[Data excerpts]
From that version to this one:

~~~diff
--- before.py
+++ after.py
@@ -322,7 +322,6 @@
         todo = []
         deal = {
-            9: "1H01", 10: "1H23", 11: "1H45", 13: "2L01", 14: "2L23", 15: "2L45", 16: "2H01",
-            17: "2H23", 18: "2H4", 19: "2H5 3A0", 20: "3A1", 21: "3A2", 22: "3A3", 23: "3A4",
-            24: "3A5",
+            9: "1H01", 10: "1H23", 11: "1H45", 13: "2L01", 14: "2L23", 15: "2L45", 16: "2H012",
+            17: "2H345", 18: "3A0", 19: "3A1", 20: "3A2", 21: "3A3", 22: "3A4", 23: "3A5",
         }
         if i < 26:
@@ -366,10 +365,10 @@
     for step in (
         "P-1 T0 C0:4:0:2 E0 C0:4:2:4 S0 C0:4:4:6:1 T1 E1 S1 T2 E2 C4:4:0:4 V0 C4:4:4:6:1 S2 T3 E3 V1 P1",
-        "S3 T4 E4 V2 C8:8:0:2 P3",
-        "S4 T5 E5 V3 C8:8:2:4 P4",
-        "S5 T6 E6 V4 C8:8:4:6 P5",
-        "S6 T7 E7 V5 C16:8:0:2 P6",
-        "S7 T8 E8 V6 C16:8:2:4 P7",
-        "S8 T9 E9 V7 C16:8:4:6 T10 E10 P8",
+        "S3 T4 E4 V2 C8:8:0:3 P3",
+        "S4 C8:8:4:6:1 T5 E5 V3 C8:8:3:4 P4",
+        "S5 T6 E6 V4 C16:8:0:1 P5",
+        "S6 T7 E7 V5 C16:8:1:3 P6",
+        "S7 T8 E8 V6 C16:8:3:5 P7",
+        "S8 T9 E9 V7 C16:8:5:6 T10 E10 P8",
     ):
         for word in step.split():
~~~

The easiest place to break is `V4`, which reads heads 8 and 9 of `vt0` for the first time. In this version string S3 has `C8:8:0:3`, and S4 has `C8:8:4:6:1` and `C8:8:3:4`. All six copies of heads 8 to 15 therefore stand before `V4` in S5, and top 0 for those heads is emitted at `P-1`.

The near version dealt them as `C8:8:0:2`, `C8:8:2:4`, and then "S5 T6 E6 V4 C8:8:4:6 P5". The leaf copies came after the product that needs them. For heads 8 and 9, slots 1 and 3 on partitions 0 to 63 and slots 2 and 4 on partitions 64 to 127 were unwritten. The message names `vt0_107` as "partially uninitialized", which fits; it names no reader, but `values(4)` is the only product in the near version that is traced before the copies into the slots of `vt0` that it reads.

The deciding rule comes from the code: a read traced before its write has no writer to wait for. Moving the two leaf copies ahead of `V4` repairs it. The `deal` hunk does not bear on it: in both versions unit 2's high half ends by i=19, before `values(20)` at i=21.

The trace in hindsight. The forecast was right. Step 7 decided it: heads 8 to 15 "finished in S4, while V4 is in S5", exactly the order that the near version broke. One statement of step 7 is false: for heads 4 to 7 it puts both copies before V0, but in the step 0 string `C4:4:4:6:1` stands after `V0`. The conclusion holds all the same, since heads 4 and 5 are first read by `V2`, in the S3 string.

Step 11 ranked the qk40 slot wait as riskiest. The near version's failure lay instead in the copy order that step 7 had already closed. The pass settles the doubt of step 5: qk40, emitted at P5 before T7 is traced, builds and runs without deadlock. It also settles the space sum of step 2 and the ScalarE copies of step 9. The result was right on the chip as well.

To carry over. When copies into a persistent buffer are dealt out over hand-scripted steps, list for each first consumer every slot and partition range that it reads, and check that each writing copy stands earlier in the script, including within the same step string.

### EXERCISE DESCRIPTION:
Nothing beyond the line that contains "E7 V5 C16:8:0:2" belongs in the answer; reproduce the entries exactly from their first line through it.

### ANSWER AREA:
From that version to this one:

~~~diff
--- before.py
+++ after.py
@@ -322,7 +322,6 @@
         todo = []
         deal = {
-            9: "1H01", 10: "1H23", 11: "1H45", 13: "2L01", 14: "2L23", 15: "2L45", 16: "2H01",
-            17: "2H23", 18: "2H4", 19: "2H5 3A0", 20: "3A1", 21: "3A2", 22: "3A3", 23: "3A4",
-            24: "3A5",
+            9: "1H01", 10: "1H23", 11: "1H45", 13: "2L01", 14: "2L23", 15: "2L45", 16: "2H012",
+            17: "2H345", 18: "3A0", 19: "3A1", 20: "3A2", 21: "3A3", 22: "3A4", 23: "3A5",
         }
         if i < 26:
@@ -366,10 +365,10 @@
     for step in (
         "P-1 T0 C0:4:0:2 E0 C0:4:2:4 S0 C0:4:4:6:1 T1 E1 S1 T2 E2 C4:4:0:4 V0 C4:4:4:6:1 S2 T3 E3 V1 P1",
-        "S3 T4 E4 V2 C8:8:0:2 P3",
-        "S4 T5 E5 V3 C8:8:2:4 P4",
-        "S5 T6 E6 V4 C8:8:4:6 P5",
-        "S6 T7 E7 V5 C16:8:0:2 P6",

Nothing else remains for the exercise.